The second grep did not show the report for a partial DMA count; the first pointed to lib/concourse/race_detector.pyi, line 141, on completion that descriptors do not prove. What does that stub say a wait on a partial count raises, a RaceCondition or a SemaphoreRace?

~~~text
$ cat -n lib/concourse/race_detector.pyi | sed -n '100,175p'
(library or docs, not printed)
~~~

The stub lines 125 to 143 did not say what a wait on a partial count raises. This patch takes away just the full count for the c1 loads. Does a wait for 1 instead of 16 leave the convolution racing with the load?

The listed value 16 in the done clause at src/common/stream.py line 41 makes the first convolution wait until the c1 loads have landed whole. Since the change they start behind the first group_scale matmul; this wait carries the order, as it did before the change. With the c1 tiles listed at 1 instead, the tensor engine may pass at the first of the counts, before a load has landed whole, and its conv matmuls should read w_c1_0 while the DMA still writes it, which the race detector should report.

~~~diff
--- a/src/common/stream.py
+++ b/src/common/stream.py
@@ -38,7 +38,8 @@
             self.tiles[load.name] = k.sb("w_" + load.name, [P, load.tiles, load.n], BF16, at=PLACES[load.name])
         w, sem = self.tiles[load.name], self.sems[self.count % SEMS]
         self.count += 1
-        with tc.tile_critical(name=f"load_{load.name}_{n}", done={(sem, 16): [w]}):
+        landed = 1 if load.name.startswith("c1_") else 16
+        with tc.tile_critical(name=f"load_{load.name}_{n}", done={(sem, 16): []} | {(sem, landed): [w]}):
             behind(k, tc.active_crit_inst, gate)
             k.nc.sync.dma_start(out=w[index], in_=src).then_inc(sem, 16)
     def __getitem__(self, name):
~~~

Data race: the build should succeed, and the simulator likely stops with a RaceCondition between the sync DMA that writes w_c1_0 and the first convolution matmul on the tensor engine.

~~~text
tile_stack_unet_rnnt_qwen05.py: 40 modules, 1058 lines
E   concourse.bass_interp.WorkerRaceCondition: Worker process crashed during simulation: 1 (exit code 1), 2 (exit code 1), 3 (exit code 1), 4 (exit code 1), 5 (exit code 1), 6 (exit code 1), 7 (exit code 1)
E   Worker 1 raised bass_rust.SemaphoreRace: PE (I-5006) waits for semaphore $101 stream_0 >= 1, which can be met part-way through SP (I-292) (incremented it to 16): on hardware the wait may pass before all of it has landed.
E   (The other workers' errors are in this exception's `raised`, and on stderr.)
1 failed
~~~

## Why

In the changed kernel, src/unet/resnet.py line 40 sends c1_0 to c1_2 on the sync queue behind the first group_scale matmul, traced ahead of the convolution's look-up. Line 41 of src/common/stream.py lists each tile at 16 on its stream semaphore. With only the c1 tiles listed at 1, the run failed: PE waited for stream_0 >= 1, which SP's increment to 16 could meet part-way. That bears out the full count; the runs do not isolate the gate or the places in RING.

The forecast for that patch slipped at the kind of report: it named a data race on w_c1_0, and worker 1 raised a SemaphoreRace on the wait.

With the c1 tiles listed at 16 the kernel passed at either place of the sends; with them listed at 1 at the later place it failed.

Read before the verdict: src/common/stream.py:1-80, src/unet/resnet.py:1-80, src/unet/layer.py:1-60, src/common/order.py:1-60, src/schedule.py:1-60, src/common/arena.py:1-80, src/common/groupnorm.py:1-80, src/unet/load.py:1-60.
========
What needs to be done =>
Could you write out, exactly as they stand, only the lines above that begin at the line with "it has landed." and stop after the line with "The forecast for"?

Task answer =>
E   Worker 1 raised bass_rust.SemaphoreRace: PE (I-5006) waits for semaphore $101 stream_0 >= 1, which can be met part-way through SP (I-292) (incremented it to 16): on hardware the wait may pass before all of it has landed.
E   (The other workers' errors are in this exception's `raised`, and on stderr.)
1 failed
~~~

## Why

In the changed kernel, src/unet/resnet.py line 40 sends c1_0 to c1_2 on the sync queue behind the first group_scale matmul, traced ahead of the convolution's look-up. Line 41 of src/common/stream.py lists each tile at 16 on its stream semaphore. With only the c1 tiles listed at 1, the run failed: PE waited for stream_0 >= 1, which SP's increment to 16 could meet part-way. That bears out the full count; the runs do not isolate the gate or the places in RING.

The forecast for that patch slipped at the kind of report: it named a data race on w_c1_0, and worker 1 raised a SemaphoreRace on the wait.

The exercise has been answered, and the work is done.